Each record must appear in your answer exactly as it does below.
START Exercise data
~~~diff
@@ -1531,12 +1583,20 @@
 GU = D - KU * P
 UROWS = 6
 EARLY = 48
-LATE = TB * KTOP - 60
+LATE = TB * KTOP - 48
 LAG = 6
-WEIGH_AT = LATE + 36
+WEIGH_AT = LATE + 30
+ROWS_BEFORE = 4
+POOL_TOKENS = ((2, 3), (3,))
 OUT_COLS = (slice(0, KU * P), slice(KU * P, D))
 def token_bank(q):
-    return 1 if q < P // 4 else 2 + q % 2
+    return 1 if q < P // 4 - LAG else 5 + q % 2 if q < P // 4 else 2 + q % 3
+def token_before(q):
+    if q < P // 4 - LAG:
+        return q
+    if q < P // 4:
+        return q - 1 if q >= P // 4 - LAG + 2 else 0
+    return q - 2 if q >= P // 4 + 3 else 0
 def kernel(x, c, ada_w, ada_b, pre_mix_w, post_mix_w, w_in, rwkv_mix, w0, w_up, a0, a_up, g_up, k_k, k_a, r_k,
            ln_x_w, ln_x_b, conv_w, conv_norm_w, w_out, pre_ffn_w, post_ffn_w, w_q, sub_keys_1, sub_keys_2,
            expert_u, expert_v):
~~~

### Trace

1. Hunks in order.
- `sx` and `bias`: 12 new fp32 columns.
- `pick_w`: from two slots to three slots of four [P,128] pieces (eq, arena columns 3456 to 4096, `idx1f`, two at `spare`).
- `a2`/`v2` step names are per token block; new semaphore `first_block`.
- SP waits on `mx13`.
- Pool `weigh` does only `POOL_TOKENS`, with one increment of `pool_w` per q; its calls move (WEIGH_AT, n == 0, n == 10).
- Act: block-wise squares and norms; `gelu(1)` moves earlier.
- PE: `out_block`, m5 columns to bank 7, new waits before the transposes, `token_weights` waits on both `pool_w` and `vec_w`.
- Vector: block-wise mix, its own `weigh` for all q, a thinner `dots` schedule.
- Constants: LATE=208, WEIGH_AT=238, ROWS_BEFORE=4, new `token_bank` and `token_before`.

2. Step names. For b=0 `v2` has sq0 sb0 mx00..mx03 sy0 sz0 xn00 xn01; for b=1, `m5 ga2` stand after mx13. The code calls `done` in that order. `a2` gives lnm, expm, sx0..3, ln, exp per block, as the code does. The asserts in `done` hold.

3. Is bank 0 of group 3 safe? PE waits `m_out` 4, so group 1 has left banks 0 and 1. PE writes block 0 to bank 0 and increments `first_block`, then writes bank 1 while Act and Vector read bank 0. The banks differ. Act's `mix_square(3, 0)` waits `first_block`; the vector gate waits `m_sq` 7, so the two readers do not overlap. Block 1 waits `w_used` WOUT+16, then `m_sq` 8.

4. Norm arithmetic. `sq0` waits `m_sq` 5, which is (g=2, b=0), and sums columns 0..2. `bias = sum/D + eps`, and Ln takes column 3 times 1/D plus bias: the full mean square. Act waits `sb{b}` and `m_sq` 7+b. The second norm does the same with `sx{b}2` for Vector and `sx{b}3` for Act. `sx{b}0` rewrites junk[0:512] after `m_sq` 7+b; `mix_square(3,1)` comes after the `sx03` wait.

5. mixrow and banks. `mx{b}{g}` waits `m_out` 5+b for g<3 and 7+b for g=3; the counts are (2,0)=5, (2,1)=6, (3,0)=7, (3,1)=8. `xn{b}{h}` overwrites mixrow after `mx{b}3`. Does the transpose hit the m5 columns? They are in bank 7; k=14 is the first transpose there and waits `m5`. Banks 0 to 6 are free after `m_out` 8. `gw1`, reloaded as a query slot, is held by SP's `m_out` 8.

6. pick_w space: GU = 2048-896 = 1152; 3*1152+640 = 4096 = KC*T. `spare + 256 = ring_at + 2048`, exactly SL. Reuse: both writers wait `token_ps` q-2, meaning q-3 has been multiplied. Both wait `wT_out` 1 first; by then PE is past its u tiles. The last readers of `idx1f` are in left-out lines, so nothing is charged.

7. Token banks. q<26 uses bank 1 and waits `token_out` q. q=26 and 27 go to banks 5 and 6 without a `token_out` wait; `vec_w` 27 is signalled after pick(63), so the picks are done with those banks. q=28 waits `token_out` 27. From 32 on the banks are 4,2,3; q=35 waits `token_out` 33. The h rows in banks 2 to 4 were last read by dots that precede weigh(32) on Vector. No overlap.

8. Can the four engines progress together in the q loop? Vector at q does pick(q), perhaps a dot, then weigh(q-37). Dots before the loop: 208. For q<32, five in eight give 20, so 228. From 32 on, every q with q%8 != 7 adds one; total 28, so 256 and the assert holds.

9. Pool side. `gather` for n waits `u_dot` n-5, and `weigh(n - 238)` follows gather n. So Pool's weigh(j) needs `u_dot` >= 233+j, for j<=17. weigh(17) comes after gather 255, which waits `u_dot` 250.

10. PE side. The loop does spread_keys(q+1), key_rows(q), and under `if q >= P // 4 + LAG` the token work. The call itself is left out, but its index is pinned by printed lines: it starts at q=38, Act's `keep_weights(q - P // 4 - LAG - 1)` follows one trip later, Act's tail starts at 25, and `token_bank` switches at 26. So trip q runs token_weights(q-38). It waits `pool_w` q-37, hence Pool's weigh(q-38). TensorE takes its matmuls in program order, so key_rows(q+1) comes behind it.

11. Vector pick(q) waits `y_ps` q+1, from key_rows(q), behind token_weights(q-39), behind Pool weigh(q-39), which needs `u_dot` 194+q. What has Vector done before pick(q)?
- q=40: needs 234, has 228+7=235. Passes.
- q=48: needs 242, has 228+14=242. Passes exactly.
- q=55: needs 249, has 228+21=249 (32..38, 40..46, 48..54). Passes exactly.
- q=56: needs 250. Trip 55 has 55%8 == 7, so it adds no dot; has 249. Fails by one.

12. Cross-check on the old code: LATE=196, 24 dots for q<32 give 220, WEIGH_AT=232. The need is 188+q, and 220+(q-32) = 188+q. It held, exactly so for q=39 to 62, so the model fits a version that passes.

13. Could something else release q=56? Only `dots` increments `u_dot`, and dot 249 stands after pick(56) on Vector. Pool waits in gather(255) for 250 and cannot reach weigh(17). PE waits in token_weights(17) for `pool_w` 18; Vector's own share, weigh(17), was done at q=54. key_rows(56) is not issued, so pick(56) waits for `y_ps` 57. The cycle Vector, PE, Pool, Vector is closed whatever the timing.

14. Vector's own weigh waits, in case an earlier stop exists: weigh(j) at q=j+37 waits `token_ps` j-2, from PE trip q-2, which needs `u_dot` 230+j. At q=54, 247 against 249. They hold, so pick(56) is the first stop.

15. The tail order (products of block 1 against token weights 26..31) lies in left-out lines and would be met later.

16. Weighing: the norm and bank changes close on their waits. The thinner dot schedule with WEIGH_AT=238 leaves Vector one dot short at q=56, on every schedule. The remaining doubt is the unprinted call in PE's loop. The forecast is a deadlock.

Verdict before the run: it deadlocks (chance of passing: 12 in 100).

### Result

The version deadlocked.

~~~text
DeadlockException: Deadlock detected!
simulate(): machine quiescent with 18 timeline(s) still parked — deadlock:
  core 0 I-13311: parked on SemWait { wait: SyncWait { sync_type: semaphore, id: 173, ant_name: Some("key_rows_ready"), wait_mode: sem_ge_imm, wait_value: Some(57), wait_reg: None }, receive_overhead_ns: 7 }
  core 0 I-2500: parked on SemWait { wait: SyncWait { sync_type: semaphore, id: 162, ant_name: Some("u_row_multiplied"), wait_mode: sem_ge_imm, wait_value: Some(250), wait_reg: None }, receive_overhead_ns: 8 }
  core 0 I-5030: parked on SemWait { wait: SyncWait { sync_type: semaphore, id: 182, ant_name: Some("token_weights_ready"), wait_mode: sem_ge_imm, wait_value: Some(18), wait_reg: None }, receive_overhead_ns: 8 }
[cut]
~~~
END Exercise data
> [Output]:
~~~diff
@@ -1531,12 +1583,20 @@
 GU = D - KU * P
 UROWS = 6
 EARLY = 48
-LATE = TB * KTOP - 60
+LATE = TB * KTOP - 48
 LAG = 6
-WEIGH_AT = LATE + 36
+WEIGH_AT = LATE + 30
+ROWS_BEFORE = 4
+POOL_TOKENS = ((2, 3), (3,))
 OUT_COLS = (slice(0, KU * P), slice(KU * P, D))
 def token_bank(q):
-    return 1 if q < P // 4 else 2 + q % 2
+    return 1 if q < P // 4 - LAG else 5 + q % 2 if q < P // 4 else 2 + q % 3
+def token_before(q):
+    if q < P // 4 - LAG:
+        return q
+    if q < P // 4:
+        return q - 1 if q >= P // 4 - LAG + 2 else 0
+    return q - 2 if q >= P // 4 + 3 else 0
 def kernel(x, c, ada_w, ada_b, pre_mix_w, post_mix_w, w_in, rwkv_mix, w0, w_up, a0, a_up, g_up, k_k, k_a, r_k,
            ln_x_w, ln_x_b, conv_w, conv_norm_w, w_out, pre_ffn_w, post_ffn_w, w_q, sub_keys_1, sub_keys_2,
            expert_u, expert_v):
~~~

### Trace

1. Hunks in order.
- `sx` and `bias`: 12 new fp32 columns.
- `pick_w`: from two slots to three slots of four [P,128] pieces (eq, arena columns 3456 to 4096, `idx1f`, two at `spare`).
- `a2`/`v2` step names are per token block; new semaphore `first_block`.
- SP waits on `mx13`.
- Pool `weigh` does only `POOL_TOKENS`, with one increment of `pool_w` per q; its calls move (WEIGH_AT, n == 0, n == 10).
- Act: block-wise squares and norms; `gelu(1)` moves earlier.
- PE: `out_block`, m5 columns to bank 7, new waits before the transposes, `token_weights` waits on both `pool_w` and `vec_w`.
- Vector: block-wise mix, its own `weigh` for all q, a thinner `dots` schedule.
- Constants: LATE=208, WEIGH_AT=238, ROWS_BEFORE=4, new `token_bank` and `token_before`.

2. Step names. For b=0 `v2` has sq0 sb0 mx00..mx03 sy0 sz0 xn00 xn01; for b=1, `m5 ga2` stand after mx13. The code calls `done` in that order. `a2` gives lnm, expm, sx0..3, ln, exp per block, as the code does. The asserts in `done` hold.

3. Is bank 0 of group 3 safe? PE waits `m_out` 4, so group 1 has left banks 0 and 1. PE writes block 0 to bank 0 and increments `first_block`, then writes bank 1 while Act and Vector read bank 0. The banks differ. Act's `mix_square(3, 0)` waits `first_block`; the vector gate waits `m_sq` 7, so the two readers do not overlap. Block 1 waits `w_used` WOUT+16, then `m_sq` 8.

4. Norm arithmetic. `sq0` waits `m_sq` 5, which is (g=2, b=0), and sums columns 0..2. `bias = sum/D + eps`, and Ln takes column 3 times 1/D plus bias: the full mean square. Act waits `sb{b}` and `m_sq` 7+b. The second norm does the same with `sx{b}2` for Vector and `sx{b}3` for Act. `sx{b}0` rewrites junk[0:512] after `m_sq` 7+b; `mix_square(3,1)` comes after the `sx03` wait.

5. mixrow and banks. `mx{b}{g}` waits `m_out` 5+b for g<3 and 7+b for g=3; the counts are (2,0)=5, (2,1)=6, (3,0)=7, (3,1)=8. `xn{b}{h}` overwrites mixrow after `mx{b}3`. Does the transpose hit the m5 columns? They are in bank 7; k=14 is the first transpose there and waits `m5`. Banks 0 to 6 are free after `m_out` 8. `gw1`, reloaded as a query slot, is held by SP's `m_out` 8.

6. pick_w space: GU = 2048-896 = 1152; 3*1152+640 = 4096 = KC*T. `spare + 256 = ring_at + 2048`, exactly SL. Reuse: both writers wait `token_ps` q-2, meaning q-3 has been multiplied. Both wait `wT_out` 1 first; by then PE is past its u tiles. The last readers of `idx1f` are in left-out lines, so nothing is charged.

7. Token banks. q<26 uses bank 1 and waits `token_out` q. q=26 and 27 go to banks 5 and 6 without a `token_out` wait; `vec_w` 27 is signalled after pick(63), so the picks are done with those banks. q=28 waits `token_out` 27. From 32 on the banks are 4,2,3; q=35 waits `token_out` 33. The h rows in banks 2 to 4 were last read by dots that precede weigh(32) on Vector. No overlap.

8. Can the four engines progress together in the q loop? Vector at q does pick(q), perhaps a dot, then weigh(q-37). Dots before the loop: 208. For q<32, five in eight give 20, so 228. From 32 on, every q with q%8 != 7 adds one; total 28, so 256 and the assert holds.

9. Pool side. `gather` for n waits `u_dot` n-5, and `weigh(n - 238)` follows gather n. So Pool's weigh(j) needs `u_dot` >= 233+j, for j<=17. weigh(17) comes after gather 255, which waits `u_dot` 250.

10. PE side. The loop does spread_keys(q+1), key_rows(q), and under `if q >= P // 4 + LAG` the token work. The call itself is left out, but its index is pinned by printed lines: it starts at q=38, Act's `keep_weights(q - P // 4 - LAG - 1)` follows one trip later, Act's tail starts at 25, and `token_bank` switches at 26. So trip q runs token_weights(q-38). It waits `pool_w` q-37, hence Pool's weigh(q-38). TensorE takes its matmuls in program order, so key_rows(q+1) comes behind it.

11. Vector pick(q) waits `y_ps` q+1, from key_rows(q), behind token_weights(q-39), behind Pool weigh(q-39), which needs `u_dot` 194+q. What has Vector done before pick(q)?
- q=40: needs 234, has 228+7=235. Passes.
- q=48: needs 242, has 228+14=242. Passes exactly.
- q=55: needs 249, has 228+21=249 (32..38, 40..46, 48..54). Passes exactly.
- q=56: needs 250. Trip 55 has 55%8 == 7, so it adds no dot; has 249. Fails by one.

12. Cross-check on the old code: LATE=196, 24 dots for q<32 give 220, WEIGH_AT=232. The need is 188+q, and 220+(q-32) = 188+q. It held, exactly so for q=39 to 62, so the model fits a version that passes.

13. Could something else release q=56? Only `dots` increments `u_dot`, and dot 249 stands after pick(56) on Vector. Pool waits in gather(255) for 250 and cannot reach weigh(17). PE waits in token_weights(17) for `pool_w` 18; Vector's own share, weigh(17), was done at q=54. key_rows(56) is not issued, so pick(56) waits for `y_ps` 57. The cycle Vector, PE, Pool, Vector is closed whatever the timing.

14. Vector's own weigh waits, in case an earlier stop exists: weigh(j) at q=j+37 waits `token_ps` j-2, from PE trip q-2, which needs `u_dot` 230+j. At q=54, 247 against 249. They hold, so pick(56) is the first stop.

15. The tail order (products of block 1 against token weights 26..31) lies in left-out lines and would be met later.

16. Weighing: the norm and bank changes close on their waits. The thinner dot schedule with WEIGH_AT=238 leaves Vector one dot short at q=56, on every schedule. The remaining doubt is the unprinted call in PE's loop. The forecast is a deadlock.

Verdict before the run: it deadlocks (chance of passing: 12 in 100).

### Result

The version deadlocked.

~~~text
DeadlockException: Deadlock detected!
simulate(): machine quiescent with 18 timeline(s) still parked — deadlock:
  core 0 I-13311: parked on SemWait { wait: SyncWait { sync_type: semaphore, id: 173, ant_name: Some("key_rows_ready"), wait_mode: sem_ge_imm, wait_value: Some(57), wait_reg: None }, receive_overhead_ns: 7 }
  core 0 I-2500: parked on SemWait { wait: SyncWait { sync_type: semaphore, id: 162, ant_name: Some("u_row_multiplied"), wait_mode: sem_ge_imm, wait_value: Some(250), wait_reg: None }, receive_overhead_ns: 8 }
  core 0 I-5030: parked on SemWait { wait: SyncWait { sync_type: semaphore, id: 182, ant_name: Some("token_weights_ready"), wait_mode: sem_ge_imm, wait_value: Some(18), wait_reg: None }, receive_overhead_ns: 8 }
[cut]
~~~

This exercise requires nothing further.